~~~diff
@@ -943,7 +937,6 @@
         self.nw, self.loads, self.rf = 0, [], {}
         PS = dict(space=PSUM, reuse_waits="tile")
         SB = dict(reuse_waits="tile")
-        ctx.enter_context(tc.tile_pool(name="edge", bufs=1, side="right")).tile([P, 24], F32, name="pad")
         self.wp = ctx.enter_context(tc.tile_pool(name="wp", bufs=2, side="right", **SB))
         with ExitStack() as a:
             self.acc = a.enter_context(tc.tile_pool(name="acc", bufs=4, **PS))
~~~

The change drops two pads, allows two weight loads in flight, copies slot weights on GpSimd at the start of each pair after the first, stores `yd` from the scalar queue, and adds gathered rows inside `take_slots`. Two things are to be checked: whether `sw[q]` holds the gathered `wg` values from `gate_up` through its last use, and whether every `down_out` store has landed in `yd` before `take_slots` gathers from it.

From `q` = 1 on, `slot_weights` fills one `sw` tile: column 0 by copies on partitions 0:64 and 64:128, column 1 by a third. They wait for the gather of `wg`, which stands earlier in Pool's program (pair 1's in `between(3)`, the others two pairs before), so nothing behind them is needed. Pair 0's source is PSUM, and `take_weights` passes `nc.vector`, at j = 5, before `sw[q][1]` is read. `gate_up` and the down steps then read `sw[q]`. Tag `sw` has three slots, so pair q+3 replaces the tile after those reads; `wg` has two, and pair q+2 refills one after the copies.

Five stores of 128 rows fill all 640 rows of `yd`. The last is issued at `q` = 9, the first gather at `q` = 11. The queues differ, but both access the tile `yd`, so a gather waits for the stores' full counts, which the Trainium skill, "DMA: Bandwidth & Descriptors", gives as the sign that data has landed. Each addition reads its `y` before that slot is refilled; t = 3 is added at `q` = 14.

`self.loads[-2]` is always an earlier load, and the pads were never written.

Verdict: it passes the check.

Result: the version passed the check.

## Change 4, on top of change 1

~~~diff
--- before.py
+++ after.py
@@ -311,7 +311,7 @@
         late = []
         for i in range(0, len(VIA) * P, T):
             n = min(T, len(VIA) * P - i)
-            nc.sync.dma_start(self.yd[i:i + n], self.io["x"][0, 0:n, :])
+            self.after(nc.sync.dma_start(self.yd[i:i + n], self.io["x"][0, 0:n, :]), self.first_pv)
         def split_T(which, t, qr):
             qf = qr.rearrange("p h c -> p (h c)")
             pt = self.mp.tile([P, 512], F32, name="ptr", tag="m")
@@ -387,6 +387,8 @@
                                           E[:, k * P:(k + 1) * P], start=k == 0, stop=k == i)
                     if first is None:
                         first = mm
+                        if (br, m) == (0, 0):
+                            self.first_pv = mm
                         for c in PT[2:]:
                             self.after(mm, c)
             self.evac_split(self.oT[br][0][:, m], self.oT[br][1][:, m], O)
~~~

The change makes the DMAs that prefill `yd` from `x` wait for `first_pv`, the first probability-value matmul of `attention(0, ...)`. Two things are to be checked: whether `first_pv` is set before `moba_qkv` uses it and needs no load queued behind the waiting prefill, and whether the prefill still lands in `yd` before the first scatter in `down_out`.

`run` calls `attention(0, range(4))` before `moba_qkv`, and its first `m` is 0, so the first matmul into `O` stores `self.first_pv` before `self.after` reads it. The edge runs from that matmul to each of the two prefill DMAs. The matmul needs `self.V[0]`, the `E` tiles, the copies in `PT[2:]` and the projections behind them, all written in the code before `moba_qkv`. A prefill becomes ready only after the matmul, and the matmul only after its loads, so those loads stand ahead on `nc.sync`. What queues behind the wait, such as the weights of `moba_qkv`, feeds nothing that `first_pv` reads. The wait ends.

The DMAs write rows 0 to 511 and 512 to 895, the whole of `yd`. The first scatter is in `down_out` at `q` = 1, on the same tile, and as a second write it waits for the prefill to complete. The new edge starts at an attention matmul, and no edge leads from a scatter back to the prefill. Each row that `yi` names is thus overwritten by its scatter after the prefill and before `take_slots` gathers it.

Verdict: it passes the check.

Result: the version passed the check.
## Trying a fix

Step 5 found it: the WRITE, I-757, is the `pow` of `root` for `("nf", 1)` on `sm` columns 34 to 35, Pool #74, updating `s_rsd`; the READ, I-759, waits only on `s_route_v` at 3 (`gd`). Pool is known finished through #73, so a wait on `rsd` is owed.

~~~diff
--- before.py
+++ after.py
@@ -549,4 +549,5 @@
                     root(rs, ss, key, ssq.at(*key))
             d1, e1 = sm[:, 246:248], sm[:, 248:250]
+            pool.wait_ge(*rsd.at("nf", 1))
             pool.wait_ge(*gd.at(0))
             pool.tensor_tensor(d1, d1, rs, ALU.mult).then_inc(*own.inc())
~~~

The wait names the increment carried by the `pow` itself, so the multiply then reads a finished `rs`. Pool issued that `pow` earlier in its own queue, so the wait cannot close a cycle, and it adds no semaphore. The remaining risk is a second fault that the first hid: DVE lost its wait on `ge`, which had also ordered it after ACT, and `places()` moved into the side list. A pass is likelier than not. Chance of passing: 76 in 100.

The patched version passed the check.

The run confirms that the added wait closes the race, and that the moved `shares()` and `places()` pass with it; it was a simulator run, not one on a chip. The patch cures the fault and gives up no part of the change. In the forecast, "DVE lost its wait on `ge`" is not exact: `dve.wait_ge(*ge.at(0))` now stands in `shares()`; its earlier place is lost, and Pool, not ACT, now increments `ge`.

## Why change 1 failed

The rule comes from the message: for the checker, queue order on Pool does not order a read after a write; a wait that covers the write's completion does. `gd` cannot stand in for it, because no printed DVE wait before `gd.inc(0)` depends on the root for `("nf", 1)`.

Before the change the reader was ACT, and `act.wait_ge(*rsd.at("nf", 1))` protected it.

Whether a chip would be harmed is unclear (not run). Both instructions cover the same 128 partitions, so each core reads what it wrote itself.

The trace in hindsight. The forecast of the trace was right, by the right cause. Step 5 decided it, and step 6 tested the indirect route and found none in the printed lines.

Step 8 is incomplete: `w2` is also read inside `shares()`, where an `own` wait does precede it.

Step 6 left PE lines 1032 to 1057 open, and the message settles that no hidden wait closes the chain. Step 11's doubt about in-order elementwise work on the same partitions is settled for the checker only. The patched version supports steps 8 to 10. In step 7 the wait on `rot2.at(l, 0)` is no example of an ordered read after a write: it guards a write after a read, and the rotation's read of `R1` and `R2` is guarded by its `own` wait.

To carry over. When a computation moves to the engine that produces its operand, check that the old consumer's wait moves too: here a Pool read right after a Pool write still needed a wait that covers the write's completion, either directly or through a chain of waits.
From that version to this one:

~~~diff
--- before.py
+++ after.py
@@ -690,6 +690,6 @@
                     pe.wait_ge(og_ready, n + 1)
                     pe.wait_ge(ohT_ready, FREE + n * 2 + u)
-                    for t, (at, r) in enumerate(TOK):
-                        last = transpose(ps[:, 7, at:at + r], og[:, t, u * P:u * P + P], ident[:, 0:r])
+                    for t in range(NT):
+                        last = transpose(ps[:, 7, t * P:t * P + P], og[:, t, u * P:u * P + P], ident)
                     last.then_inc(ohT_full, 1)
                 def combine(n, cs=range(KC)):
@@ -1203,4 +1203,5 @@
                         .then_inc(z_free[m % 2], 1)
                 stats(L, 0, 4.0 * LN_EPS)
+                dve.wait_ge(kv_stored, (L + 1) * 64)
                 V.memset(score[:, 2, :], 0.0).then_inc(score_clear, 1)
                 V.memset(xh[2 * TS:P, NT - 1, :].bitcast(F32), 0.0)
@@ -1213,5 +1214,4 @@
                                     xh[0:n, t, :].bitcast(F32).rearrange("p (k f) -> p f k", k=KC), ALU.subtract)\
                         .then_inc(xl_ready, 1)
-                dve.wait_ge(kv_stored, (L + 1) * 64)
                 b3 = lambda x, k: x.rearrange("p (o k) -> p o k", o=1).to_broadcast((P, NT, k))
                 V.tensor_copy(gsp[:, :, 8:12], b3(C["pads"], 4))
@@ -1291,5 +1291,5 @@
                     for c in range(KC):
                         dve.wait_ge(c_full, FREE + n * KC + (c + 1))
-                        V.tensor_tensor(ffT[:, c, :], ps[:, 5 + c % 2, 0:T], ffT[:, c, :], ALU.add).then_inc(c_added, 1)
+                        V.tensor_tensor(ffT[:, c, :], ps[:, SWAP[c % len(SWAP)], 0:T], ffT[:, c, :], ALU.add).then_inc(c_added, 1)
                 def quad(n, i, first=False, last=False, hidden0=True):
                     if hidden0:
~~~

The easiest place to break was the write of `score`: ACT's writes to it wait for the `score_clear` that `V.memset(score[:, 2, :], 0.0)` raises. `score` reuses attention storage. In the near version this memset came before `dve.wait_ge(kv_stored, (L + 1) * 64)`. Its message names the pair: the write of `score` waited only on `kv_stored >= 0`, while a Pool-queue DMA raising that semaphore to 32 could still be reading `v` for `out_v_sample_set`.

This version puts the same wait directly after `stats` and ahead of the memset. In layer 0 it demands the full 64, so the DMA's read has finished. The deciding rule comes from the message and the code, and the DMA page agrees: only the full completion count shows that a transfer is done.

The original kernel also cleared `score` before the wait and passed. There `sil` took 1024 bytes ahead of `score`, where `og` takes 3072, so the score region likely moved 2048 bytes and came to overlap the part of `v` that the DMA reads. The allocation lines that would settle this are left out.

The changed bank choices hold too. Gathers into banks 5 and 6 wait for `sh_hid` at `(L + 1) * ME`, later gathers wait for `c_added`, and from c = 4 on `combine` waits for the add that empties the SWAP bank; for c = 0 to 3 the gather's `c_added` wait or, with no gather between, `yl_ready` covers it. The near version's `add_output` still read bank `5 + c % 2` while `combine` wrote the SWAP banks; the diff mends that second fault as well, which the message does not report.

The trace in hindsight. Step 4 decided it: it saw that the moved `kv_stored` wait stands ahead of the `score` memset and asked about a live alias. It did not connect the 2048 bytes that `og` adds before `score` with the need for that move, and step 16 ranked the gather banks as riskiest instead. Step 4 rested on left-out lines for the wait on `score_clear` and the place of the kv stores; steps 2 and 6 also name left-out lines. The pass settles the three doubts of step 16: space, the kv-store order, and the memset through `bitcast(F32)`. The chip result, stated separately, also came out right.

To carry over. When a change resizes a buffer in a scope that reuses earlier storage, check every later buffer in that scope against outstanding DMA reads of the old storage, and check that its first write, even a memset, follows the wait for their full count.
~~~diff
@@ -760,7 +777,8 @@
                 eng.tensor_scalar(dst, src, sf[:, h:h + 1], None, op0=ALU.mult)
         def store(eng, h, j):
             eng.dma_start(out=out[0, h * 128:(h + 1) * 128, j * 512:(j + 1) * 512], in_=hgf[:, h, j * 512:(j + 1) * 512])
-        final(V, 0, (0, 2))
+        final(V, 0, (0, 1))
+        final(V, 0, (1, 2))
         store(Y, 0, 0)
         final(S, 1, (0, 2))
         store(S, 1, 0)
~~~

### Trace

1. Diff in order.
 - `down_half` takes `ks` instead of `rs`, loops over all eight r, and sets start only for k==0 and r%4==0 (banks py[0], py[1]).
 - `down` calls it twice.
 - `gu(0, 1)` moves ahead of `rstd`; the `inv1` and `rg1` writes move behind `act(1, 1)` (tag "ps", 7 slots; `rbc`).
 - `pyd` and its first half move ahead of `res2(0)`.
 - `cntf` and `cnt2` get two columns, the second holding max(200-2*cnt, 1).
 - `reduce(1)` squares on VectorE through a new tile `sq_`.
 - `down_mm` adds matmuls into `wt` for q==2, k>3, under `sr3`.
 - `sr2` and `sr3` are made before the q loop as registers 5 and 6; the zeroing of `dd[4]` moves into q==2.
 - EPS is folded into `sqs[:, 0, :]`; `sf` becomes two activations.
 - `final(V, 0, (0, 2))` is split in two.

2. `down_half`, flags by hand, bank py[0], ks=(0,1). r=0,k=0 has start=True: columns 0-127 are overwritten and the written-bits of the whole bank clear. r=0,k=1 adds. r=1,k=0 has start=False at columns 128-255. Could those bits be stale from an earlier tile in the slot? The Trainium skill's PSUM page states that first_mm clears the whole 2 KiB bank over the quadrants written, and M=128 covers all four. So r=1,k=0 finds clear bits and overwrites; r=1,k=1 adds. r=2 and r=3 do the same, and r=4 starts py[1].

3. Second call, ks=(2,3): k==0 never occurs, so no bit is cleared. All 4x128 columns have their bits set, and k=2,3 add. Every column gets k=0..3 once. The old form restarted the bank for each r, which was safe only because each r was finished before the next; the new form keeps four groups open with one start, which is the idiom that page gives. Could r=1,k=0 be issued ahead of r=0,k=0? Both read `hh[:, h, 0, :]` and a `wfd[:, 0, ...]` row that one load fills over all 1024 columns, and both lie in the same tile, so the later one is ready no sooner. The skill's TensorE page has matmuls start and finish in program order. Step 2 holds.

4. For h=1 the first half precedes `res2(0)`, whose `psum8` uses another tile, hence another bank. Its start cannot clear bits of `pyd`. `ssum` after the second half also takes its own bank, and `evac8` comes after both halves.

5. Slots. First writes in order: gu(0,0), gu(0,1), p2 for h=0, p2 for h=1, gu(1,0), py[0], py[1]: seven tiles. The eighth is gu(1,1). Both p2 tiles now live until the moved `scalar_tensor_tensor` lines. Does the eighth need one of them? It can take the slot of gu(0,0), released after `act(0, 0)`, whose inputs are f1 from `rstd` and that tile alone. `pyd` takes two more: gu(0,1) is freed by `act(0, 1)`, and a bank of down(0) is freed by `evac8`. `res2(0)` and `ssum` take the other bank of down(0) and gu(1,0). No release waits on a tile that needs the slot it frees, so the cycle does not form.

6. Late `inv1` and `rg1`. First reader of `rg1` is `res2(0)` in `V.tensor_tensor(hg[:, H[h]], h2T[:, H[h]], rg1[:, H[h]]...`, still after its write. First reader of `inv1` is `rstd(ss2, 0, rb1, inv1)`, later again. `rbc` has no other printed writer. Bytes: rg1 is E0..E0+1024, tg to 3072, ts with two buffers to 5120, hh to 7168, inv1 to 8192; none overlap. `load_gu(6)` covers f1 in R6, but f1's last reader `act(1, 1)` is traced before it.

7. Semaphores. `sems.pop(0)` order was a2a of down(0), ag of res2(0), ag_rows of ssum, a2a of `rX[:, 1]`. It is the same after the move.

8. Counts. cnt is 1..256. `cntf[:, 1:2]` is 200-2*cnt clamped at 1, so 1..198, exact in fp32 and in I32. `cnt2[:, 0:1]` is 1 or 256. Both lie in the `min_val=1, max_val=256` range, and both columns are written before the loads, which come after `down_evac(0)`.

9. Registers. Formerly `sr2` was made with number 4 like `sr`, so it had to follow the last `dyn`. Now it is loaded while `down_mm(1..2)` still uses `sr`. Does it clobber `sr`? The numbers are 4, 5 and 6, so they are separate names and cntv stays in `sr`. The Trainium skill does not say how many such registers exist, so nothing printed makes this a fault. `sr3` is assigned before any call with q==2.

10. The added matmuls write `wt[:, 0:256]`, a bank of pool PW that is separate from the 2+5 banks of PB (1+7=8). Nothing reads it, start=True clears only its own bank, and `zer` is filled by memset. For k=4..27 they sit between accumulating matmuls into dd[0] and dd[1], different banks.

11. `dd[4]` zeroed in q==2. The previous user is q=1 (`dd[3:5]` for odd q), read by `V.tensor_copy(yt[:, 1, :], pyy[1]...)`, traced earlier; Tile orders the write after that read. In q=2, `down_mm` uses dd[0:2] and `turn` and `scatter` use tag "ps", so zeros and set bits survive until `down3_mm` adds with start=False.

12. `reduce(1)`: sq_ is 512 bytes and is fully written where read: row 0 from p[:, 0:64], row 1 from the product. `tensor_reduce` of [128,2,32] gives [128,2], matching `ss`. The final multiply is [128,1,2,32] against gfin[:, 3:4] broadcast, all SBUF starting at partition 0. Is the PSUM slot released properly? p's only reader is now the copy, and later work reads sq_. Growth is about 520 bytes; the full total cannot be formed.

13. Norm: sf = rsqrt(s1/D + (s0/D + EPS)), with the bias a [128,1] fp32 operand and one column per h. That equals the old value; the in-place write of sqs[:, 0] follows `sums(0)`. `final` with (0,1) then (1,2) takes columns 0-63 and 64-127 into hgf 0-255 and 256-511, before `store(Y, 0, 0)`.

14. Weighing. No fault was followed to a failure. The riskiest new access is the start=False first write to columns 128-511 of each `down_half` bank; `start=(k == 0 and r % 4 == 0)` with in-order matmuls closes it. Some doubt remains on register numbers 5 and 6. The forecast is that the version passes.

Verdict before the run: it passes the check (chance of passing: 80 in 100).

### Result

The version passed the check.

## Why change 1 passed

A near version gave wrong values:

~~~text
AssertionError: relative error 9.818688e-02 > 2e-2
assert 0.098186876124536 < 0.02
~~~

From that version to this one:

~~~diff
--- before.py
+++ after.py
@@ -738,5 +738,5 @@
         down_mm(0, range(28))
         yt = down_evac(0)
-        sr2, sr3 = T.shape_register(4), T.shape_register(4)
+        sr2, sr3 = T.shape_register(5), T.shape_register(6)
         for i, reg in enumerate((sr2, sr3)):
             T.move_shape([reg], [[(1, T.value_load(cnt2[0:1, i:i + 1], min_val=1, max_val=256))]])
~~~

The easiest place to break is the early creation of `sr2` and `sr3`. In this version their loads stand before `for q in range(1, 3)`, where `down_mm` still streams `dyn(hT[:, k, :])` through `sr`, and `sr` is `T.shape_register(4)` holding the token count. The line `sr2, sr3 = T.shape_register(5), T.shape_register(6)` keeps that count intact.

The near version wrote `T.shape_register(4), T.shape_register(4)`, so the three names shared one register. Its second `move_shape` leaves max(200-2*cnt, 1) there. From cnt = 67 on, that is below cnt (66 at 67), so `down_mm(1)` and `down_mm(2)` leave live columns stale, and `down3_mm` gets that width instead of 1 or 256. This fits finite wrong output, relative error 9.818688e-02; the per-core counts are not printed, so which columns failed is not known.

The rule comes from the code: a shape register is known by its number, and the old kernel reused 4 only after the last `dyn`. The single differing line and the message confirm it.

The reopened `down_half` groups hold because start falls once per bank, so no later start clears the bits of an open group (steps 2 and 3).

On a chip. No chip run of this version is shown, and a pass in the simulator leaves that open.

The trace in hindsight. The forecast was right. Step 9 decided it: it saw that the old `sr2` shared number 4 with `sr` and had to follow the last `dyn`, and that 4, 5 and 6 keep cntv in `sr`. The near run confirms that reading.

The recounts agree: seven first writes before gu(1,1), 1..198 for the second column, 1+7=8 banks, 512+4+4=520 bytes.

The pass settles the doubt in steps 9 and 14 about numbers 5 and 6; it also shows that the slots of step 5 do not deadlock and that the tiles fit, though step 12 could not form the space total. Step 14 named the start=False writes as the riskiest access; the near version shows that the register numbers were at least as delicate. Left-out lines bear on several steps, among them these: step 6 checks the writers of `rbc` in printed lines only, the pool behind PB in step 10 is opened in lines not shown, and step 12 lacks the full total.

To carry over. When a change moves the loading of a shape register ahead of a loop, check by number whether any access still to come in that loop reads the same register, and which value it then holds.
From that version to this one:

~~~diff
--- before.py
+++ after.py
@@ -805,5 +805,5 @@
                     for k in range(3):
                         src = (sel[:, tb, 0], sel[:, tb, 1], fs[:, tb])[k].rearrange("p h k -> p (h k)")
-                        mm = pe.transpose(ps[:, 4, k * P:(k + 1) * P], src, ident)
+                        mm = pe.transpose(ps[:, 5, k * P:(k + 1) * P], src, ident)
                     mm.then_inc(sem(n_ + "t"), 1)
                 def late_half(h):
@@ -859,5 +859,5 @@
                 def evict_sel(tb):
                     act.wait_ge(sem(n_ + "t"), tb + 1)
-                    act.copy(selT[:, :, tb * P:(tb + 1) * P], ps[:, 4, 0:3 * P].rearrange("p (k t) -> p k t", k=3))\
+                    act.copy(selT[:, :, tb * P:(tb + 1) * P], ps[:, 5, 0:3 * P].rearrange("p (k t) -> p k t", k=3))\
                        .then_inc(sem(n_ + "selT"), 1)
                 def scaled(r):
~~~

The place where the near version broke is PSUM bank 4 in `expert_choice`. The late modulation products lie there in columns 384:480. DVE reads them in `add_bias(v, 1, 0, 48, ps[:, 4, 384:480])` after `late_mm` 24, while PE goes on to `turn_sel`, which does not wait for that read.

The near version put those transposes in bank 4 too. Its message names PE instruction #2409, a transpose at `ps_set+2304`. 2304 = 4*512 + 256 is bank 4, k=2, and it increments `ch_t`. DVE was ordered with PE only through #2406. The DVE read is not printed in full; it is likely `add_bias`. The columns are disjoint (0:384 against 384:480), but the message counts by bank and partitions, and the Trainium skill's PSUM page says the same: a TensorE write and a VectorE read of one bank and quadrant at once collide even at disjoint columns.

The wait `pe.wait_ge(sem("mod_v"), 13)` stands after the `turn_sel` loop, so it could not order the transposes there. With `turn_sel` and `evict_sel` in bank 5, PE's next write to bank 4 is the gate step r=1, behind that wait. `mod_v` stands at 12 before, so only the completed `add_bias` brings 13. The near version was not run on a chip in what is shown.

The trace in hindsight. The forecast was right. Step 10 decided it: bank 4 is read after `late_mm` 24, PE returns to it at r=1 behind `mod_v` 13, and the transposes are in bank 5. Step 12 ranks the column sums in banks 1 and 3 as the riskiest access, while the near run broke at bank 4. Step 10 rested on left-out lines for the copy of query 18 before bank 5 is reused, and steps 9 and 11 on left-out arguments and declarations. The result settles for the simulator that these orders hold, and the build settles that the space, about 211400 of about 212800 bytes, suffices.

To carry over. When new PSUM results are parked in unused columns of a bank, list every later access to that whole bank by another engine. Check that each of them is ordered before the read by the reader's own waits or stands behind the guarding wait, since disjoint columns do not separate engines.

● **Exercise aim**:
Look above for the line with "its first half" and the line with "split in two.". Write out those two lines and all the lines between them, exactly, and no others.

● **Response to the exercise**:
 - `pyd` and its first half move ahead of `res2(0)`.
 - `cntf` and `cnt2` get two columns, the second holding max(200-2*cnt, 1).
 - `reduce(1)` squares on VectorE through a new tile `sq_`.
 - `down_mm` adds matmuls into `wt` for q==2, k>3, under `sr3`.
 - `sr2` and `sr3` are made before the q loop as registers 5 and 6; the zeroing of `dd[4]` moves into q==2.
 - EPS is folded into `sqs[:, 0, :]`; `sf` becomes two activations.
 - `final(V, 0, (0, 2))` is split in two.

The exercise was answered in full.